Records from a collection:
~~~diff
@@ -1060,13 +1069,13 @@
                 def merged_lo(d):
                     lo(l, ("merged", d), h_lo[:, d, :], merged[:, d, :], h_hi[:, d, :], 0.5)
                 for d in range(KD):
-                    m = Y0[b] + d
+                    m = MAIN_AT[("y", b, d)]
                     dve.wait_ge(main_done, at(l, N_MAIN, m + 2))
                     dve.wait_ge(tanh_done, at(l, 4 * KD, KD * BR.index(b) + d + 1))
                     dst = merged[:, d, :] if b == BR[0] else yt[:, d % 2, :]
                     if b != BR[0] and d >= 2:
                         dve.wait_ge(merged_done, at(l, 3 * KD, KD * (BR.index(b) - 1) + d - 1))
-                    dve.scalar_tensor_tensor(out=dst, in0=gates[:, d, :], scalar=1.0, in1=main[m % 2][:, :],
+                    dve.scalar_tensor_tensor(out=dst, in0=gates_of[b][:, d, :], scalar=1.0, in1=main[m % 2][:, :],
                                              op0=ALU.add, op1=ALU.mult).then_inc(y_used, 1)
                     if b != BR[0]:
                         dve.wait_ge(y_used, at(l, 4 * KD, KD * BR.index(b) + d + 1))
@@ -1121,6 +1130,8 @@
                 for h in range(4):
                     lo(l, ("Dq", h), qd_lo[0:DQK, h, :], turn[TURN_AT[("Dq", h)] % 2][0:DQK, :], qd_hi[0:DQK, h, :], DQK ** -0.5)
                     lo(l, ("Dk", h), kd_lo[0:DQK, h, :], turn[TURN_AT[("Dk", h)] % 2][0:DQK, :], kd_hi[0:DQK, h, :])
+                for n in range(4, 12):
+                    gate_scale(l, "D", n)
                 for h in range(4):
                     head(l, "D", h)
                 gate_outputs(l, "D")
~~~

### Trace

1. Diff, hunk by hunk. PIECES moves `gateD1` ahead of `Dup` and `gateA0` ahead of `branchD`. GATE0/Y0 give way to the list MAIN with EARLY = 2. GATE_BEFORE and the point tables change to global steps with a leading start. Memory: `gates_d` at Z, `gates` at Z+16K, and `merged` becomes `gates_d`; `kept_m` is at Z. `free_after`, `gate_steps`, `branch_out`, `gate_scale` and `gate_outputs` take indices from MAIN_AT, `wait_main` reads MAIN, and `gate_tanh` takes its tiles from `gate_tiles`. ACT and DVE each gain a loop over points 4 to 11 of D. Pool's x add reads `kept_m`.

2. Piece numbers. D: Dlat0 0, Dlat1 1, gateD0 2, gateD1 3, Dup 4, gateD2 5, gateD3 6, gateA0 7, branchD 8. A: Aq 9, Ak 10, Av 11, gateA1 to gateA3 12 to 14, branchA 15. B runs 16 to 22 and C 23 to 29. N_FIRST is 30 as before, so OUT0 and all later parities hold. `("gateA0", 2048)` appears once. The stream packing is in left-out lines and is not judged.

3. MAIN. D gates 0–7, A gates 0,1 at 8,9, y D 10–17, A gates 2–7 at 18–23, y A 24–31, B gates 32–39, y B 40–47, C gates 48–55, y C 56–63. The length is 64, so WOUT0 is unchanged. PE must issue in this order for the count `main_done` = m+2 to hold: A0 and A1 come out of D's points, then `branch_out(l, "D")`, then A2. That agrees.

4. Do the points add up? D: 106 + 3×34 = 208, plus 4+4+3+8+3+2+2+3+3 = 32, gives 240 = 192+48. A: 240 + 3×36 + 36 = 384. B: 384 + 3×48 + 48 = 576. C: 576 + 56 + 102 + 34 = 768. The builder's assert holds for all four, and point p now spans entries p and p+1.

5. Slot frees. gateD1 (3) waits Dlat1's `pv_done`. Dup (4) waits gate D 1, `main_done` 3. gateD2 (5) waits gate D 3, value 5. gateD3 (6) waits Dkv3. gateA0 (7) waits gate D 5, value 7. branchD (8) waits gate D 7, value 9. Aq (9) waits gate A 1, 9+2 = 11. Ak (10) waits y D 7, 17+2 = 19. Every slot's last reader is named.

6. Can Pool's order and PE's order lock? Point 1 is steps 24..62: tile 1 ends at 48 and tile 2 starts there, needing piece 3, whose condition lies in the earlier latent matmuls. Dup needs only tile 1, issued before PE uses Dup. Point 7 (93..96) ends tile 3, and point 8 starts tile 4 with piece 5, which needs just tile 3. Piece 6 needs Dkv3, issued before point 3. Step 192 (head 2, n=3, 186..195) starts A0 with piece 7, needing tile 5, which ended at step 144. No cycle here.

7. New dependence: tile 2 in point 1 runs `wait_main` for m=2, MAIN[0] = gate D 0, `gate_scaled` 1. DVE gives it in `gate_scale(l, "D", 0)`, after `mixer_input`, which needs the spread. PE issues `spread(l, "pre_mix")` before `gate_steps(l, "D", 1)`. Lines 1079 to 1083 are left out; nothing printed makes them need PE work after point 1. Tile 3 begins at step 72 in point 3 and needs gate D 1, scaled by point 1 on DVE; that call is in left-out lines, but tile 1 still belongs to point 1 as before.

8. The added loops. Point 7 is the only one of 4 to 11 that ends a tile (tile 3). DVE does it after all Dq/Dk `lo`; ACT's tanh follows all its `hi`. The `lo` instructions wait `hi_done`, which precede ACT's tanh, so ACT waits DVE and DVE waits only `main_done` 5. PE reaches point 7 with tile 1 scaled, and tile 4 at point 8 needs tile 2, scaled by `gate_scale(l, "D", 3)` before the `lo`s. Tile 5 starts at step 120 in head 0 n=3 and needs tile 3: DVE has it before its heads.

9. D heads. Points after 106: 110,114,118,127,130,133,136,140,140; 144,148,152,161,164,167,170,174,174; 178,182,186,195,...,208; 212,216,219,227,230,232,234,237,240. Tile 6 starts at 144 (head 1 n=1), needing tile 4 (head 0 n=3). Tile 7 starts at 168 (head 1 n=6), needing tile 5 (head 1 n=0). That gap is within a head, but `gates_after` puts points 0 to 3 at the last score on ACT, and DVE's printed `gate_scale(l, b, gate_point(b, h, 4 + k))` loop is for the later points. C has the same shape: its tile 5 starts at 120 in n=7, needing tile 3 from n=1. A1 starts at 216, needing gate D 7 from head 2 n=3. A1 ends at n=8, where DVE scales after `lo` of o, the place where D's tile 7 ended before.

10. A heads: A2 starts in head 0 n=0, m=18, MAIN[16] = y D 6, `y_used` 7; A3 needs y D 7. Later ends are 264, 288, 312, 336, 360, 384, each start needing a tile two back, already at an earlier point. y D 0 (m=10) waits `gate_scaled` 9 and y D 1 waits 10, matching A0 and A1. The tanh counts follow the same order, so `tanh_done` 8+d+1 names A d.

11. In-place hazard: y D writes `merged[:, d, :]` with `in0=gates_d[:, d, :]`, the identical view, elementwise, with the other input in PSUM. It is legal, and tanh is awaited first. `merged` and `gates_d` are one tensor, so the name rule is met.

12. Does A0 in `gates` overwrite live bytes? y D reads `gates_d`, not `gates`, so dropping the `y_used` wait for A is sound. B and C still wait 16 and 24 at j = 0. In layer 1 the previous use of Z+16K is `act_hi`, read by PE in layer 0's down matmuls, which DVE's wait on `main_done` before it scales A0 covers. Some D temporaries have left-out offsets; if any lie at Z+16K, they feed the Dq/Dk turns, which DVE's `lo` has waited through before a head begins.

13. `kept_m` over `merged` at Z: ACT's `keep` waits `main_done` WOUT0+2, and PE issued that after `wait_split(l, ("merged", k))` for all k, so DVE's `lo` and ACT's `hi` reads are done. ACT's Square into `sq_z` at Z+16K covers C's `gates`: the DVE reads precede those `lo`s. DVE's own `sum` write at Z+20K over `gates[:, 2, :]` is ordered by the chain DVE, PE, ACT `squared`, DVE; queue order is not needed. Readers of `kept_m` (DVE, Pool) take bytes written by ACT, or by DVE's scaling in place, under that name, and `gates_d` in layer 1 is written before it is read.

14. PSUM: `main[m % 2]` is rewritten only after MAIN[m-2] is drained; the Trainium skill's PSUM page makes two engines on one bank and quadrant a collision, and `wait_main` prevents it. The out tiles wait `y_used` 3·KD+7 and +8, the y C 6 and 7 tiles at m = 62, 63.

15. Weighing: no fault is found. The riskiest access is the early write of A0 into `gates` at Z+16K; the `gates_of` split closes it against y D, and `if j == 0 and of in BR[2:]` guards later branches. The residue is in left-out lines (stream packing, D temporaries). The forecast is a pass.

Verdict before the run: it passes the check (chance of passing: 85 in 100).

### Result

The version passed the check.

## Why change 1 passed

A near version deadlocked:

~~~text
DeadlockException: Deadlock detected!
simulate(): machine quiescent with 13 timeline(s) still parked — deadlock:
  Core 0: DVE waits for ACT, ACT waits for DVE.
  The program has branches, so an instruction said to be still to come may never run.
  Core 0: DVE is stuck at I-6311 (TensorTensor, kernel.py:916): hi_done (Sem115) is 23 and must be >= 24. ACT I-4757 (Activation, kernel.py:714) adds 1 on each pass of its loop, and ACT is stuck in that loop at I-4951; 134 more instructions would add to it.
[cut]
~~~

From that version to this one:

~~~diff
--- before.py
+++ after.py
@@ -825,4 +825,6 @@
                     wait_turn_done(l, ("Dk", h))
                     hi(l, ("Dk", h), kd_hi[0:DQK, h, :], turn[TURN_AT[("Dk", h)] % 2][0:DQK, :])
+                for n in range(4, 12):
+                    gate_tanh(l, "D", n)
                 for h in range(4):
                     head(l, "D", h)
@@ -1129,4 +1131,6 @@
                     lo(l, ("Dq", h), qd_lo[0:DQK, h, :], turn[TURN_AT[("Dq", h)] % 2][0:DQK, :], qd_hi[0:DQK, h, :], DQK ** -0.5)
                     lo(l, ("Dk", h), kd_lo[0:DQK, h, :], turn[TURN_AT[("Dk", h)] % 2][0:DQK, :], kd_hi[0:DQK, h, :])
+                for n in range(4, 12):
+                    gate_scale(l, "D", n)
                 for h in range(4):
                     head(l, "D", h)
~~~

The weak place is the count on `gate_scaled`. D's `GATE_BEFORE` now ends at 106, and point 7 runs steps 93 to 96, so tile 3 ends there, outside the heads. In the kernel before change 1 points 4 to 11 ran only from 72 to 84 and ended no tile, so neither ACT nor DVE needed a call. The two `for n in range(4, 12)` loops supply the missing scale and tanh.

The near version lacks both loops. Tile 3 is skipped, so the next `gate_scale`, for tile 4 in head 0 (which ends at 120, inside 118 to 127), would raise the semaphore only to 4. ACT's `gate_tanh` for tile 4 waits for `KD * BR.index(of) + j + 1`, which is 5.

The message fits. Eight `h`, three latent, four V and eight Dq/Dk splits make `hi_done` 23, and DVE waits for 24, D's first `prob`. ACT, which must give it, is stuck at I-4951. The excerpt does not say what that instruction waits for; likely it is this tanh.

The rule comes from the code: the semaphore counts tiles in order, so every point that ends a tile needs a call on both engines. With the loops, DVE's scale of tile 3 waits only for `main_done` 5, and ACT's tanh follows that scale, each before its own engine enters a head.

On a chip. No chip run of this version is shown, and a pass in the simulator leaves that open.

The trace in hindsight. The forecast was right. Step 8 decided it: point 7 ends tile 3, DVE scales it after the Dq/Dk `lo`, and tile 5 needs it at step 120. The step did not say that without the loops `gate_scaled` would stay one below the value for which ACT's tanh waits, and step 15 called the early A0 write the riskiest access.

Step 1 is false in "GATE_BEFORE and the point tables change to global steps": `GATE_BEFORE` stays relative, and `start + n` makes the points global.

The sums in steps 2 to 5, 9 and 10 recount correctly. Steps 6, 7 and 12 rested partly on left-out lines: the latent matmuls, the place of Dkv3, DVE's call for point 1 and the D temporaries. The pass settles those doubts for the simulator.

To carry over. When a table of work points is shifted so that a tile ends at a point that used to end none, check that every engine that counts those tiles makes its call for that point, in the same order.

### WORK REQUIRED
Your response should be each line that includes the word "Pool", copied from the records.

### WRITTEN ANSWER
1. Diff, hunk by hunk. PIECES moves `gateD1` ahead of `Dup` and `gateA0` ahead of `branchD`. GATE0/Y0 give way to the list MAIN with EARLY = 2. GATE_BEFORE and the point tables change to global steps with a leading start. Memory: `gates_d` at Z, `gates` at Z+16K, and `merged` becomes `gates_d`; `kept_m` is at Z. `free_after`, `gate_steps`, `branch_out`, `gate_scale` and `gate_outputs` take indices from MAIN_AT, `wait_main` reads MAIN, and `gate_tanh` takes its tiles from `gate_tiles`. ACT and DVE each gain a loop over points 4 to 11 of D. Pool's x add reads `kept_m`.
6. Can Pool's order and PE's order lock? Point 1 is steps 24..62: tile 1 ends at 48 and tile 2 starts there, needing piece 3, whose condition lies in the earlier latent matmuls. Dup needs only tile 1, issued before PE uses Dup. Point 7 (93..96) ends tile 3, and point 8 starts tile 4 with piece 5, which needs just tile 3. Piece 6 needs Dkv3, issued before point 3. Step 192 (head 2, n=3, 186..195) starts A0 with piece 7, needing tile 5, which ended at step 144. No cycle here.
13. `kept_m` over `merged` at Z: ACT's `keep` waits `main_done` WOUT0+2, and PE issued that after `wait_split(l, ("merged", k))` for all k, so DVE's `lo` and ACT's `hi` reads are done. ACT's Square into `sq_z` at Z+16K covers C's `gates`: the DVE reads precede those `lo`s. DVE's own `sum` write at Z+20K over `gates[:, 2, :]` is ordered by the chain DVE, PE, ACT `squared`, DVE; queue order is not needed. Readers of `kept_m` (DVE, Pool) take bytes written by ACT, or by DVE's scaling in place, under that name, and `gates_d` in layer 1 is written before it is read.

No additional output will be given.